* Exercise brief: Look below for the line containing "If the tiles"; write out that line and each one after it to the end, exactly, and nothing else.

* Material for this exercise:
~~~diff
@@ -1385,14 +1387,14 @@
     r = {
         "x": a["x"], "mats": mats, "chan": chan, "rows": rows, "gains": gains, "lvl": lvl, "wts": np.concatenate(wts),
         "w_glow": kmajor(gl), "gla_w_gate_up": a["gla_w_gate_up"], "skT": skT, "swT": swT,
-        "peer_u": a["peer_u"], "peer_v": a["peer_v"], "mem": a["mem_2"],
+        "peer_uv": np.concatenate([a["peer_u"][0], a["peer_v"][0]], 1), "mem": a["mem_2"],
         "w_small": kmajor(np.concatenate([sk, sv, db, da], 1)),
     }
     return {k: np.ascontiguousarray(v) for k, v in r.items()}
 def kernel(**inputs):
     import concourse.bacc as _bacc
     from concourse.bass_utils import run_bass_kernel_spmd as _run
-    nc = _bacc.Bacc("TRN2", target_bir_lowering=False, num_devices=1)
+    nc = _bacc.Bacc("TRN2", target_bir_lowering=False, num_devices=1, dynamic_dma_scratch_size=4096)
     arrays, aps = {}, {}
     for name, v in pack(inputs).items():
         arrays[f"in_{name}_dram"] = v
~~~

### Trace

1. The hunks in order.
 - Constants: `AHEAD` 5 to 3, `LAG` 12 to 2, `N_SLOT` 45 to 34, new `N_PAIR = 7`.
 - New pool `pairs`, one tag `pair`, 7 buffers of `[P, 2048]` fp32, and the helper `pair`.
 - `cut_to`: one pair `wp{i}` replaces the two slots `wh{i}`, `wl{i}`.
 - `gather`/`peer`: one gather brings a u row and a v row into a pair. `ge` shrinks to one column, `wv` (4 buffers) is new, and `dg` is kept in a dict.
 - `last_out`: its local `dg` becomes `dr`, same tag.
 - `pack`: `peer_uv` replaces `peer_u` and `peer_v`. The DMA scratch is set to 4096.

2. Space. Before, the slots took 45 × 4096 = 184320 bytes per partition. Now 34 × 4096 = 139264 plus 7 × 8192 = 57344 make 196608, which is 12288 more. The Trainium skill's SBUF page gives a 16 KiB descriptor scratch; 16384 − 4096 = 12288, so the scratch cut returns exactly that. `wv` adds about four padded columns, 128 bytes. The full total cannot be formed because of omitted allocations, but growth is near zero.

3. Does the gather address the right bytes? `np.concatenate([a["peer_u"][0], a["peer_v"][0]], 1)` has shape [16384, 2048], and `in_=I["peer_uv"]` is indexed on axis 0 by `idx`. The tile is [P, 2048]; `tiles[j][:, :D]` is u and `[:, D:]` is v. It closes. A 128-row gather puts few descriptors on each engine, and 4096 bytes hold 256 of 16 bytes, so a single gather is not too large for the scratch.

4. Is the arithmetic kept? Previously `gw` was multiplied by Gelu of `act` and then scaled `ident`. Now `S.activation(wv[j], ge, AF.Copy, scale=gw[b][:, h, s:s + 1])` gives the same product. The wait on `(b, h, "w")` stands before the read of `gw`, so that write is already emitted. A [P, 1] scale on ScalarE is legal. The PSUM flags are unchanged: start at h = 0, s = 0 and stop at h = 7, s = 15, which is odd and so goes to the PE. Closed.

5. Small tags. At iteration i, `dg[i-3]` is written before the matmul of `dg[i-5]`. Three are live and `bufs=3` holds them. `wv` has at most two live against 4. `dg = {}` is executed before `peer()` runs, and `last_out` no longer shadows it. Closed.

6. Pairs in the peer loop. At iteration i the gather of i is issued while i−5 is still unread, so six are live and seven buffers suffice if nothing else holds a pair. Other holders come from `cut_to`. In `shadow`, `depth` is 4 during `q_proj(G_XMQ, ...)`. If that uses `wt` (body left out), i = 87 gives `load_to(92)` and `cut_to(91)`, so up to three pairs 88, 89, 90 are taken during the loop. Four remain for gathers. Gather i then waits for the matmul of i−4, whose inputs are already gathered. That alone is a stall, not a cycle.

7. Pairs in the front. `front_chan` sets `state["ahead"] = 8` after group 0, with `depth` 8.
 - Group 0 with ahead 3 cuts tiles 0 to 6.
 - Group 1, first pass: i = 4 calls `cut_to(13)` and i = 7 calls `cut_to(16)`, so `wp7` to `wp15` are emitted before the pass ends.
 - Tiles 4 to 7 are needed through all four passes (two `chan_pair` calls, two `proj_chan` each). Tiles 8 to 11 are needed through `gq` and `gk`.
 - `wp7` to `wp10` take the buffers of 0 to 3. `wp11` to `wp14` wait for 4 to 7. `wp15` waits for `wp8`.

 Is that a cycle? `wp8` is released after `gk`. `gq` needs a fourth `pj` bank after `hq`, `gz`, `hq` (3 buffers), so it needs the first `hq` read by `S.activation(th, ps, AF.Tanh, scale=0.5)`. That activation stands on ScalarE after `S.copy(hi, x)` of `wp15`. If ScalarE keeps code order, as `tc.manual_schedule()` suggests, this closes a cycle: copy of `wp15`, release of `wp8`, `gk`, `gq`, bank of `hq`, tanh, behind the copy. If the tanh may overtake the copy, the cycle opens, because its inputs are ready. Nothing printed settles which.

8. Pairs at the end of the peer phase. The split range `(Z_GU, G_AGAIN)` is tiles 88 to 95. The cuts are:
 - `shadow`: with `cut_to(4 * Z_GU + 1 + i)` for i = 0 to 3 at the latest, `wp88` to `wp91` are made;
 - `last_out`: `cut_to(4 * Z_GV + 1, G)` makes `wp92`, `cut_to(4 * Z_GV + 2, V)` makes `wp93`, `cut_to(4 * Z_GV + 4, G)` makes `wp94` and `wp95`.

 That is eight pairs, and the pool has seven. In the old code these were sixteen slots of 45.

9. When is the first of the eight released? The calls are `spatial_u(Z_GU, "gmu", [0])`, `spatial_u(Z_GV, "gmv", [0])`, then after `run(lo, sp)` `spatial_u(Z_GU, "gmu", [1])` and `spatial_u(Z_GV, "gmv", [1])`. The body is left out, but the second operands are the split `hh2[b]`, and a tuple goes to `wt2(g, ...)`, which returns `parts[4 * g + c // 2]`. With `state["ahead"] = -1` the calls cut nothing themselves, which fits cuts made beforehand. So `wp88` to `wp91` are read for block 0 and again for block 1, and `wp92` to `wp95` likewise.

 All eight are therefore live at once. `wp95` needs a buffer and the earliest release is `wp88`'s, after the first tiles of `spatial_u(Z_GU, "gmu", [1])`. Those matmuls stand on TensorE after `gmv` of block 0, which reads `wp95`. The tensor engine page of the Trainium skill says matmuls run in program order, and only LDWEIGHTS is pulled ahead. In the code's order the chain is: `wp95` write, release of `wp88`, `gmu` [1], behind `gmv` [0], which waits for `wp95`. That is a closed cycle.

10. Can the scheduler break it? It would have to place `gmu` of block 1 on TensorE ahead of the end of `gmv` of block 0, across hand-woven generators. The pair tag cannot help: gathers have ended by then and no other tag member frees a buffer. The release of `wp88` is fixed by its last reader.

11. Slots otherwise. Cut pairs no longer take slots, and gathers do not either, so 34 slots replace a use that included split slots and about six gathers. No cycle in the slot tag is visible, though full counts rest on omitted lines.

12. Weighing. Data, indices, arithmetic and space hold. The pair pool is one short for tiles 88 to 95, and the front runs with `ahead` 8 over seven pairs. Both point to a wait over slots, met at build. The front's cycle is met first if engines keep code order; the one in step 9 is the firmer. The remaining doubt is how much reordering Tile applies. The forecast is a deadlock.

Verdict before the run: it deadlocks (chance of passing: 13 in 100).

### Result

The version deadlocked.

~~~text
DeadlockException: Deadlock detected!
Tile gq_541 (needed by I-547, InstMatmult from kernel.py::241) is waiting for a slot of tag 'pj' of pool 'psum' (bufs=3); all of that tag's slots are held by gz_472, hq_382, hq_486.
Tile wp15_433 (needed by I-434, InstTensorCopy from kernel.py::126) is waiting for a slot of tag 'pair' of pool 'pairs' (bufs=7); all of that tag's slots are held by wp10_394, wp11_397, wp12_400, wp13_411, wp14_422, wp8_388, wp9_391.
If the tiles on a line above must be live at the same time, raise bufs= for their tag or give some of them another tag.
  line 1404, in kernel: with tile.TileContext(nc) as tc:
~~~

* Answer for the task:
If the tiles on a line above must be live at the same time, raise bufs= for their tag or give some of them another tag.
  line 1404, in kernel: with tile.TileContext(nc) as tc:
~~~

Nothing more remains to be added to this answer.